Data records:
::::

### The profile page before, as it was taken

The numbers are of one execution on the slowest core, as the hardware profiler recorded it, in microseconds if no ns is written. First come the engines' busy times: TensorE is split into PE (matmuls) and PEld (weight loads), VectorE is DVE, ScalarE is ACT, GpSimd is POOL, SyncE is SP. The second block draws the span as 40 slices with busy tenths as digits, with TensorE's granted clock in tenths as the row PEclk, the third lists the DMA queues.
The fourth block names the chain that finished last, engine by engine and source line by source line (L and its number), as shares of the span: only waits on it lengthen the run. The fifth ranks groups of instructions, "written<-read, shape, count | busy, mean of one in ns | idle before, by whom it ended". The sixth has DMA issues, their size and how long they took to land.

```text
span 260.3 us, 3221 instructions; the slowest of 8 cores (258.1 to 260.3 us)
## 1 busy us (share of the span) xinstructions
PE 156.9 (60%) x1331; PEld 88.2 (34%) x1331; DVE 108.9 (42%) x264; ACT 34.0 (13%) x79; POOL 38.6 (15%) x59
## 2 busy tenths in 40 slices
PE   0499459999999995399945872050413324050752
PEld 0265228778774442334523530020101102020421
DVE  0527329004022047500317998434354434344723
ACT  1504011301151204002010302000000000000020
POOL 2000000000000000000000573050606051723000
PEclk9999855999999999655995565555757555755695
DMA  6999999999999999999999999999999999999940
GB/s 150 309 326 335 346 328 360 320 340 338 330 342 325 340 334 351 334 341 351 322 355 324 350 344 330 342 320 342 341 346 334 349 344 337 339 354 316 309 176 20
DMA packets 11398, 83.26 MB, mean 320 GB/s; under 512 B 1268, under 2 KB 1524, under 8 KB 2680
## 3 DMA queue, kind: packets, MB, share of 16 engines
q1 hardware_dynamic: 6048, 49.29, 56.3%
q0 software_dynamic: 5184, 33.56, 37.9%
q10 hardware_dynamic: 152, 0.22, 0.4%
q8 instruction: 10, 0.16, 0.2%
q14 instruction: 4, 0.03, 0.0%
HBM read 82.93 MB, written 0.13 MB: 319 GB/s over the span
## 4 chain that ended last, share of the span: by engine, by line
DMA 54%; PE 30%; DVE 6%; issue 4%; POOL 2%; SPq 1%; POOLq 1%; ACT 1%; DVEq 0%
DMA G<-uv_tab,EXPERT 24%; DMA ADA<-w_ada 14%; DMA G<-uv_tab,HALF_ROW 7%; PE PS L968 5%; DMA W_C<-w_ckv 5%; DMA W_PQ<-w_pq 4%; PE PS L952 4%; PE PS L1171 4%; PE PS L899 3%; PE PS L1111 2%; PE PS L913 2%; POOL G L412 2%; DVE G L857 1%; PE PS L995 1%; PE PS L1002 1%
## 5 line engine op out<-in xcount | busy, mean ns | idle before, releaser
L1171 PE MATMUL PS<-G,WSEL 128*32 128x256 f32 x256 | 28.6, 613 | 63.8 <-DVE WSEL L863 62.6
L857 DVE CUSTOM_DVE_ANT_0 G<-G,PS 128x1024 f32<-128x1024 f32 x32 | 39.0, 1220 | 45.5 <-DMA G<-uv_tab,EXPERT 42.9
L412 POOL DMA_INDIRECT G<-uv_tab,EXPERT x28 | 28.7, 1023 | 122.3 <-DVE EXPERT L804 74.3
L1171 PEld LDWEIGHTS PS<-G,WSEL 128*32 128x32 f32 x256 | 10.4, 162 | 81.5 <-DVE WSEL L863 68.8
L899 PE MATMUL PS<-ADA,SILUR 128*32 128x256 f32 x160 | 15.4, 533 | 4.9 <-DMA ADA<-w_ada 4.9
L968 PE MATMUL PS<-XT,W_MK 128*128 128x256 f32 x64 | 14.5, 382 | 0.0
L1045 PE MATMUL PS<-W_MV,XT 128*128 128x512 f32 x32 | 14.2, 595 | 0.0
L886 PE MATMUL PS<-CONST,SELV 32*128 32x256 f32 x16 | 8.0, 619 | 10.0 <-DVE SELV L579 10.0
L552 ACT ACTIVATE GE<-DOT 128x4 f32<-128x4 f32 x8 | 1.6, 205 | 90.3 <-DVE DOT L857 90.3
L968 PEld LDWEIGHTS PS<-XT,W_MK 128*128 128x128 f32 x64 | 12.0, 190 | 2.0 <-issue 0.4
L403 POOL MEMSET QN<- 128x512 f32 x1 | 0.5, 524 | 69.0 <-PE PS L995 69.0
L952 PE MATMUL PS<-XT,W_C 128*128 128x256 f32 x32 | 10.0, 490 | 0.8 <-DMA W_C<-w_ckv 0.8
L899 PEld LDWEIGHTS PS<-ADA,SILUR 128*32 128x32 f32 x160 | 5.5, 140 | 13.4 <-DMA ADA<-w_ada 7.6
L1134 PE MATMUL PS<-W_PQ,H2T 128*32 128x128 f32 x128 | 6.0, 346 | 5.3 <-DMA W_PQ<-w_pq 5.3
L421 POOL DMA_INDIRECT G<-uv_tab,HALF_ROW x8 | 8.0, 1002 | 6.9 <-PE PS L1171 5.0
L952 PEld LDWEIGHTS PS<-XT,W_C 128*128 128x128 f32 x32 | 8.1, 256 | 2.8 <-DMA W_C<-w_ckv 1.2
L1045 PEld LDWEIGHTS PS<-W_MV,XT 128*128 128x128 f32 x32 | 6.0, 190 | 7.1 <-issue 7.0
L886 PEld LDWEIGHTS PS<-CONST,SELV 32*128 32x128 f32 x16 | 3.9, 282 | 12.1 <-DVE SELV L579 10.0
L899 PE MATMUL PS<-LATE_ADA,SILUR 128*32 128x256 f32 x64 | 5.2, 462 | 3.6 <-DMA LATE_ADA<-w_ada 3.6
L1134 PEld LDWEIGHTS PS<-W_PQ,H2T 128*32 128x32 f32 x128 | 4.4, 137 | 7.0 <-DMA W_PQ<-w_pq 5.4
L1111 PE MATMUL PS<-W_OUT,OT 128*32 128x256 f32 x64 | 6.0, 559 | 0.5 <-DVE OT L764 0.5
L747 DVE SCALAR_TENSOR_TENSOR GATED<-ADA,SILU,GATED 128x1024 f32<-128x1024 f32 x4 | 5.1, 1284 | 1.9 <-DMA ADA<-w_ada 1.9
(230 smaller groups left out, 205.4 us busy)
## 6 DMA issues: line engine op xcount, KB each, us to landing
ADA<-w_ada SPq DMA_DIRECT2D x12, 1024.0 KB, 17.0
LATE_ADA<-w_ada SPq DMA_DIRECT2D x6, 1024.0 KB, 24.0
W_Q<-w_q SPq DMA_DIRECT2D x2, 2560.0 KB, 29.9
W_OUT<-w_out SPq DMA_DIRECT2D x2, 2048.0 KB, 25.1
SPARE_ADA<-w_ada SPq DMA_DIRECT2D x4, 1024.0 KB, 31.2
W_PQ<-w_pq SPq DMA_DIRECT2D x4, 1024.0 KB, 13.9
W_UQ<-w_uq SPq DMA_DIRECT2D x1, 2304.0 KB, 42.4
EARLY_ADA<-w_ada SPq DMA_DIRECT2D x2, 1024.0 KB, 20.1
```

::::

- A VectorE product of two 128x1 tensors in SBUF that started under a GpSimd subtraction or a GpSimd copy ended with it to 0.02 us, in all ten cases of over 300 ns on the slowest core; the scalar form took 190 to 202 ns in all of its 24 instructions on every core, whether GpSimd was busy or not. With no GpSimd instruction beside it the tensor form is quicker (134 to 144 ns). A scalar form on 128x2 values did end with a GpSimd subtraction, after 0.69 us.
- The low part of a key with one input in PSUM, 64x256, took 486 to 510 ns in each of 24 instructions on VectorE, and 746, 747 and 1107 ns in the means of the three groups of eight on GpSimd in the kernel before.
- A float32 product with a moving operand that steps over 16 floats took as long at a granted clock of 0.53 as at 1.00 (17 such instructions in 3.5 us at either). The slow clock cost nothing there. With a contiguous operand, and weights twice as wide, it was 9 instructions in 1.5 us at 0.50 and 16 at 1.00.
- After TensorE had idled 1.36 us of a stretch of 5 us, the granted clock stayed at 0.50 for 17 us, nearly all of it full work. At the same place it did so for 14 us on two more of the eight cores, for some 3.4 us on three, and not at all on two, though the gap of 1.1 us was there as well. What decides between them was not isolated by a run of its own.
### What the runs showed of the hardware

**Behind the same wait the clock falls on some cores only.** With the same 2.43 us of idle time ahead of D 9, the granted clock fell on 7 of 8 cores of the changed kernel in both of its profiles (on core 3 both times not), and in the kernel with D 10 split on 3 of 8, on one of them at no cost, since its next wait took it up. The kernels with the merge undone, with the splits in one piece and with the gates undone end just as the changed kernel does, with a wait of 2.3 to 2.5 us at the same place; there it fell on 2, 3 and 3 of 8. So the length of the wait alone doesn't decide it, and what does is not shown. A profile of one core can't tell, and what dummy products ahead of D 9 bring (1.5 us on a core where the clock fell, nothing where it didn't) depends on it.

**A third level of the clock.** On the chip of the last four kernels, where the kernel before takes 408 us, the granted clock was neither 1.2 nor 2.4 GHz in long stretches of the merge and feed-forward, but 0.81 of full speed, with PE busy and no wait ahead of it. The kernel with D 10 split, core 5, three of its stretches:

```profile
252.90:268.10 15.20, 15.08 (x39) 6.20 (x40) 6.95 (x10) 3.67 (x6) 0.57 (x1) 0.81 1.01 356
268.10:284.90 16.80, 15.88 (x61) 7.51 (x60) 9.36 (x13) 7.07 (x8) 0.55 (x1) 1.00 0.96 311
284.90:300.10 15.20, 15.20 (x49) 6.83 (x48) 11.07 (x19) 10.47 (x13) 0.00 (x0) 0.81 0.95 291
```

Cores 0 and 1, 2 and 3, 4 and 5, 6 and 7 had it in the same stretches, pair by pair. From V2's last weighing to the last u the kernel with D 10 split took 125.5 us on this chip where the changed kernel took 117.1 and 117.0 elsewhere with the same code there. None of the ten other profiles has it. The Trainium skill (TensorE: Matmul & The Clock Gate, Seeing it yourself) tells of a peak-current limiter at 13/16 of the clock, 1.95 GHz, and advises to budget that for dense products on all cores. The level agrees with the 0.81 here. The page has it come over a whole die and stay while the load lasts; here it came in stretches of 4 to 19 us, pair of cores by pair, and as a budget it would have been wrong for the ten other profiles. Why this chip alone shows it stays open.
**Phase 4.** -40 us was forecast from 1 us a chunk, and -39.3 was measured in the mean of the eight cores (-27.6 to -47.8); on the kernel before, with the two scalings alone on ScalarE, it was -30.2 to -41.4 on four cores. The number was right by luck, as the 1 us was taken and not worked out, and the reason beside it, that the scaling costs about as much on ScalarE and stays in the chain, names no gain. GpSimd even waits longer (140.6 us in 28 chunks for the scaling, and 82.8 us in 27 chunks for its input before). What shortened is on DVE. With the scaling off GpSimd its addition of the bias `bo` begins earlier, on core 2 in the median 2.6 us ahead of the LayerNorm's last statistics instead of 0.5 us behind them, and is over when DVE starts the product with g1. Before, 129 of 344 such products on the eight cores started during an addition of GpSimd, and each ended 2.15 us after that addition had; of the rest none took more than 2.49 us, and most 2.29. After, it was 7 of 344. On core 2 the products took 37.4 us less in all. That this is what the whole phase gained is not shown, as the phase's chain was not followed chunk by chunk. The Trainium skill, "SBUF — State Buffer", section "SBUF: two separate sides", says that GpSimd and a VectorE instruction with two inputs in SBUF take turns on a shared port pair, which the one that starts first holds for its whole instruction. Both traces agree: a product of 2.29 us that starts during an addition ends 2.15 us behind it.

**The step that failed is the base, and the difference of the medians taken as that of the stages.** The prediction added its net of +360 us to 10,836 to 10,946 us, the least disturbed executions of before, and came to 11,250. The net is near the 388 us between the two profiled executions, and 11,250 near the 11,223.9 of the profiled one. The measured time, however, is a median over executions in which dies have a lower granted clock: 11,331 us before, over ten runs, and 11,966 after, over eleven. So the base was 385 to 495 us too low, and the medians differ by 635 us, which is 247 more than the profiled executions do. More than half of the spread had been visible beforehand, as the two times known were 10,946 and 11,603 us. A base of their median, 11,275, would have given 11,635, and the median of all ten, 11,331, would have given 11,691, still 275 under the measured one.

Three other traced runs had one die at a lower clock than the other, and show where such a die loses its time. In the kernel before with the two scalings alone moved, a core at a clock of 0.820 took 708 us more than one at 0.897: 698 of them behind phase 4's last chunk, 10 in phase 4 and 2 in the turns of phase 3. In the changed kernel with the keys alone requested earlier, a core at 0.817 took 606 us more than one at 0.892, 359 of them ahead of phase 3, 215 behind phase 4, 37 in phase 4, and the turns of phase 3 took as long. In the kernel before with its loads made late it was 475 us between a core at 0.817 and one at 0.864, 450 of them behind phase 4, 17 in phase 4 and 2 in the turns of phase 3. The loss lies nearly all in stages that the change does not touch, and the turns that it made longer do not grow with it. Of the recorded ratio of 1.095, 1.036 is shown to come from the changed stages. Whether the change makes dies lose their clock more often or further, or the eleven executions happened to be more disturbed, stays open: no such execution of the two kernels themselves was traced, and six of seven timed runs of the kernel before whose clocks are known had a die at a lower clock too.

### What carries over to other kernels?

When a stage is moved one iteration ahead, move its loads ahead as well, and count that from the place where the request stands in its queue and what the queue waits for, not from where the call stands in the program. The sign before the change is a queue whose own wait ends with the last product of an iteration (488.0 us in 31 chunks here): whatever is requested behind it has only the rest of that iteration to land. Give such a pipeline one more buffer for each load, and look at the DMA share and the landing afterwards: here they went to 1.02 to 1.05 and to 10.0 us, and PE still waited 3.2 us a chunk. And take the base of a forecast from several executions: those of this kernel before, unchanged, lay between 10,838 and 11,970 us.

::::

Every line of the material above that contains "xcount" should be counted; give the total only.

2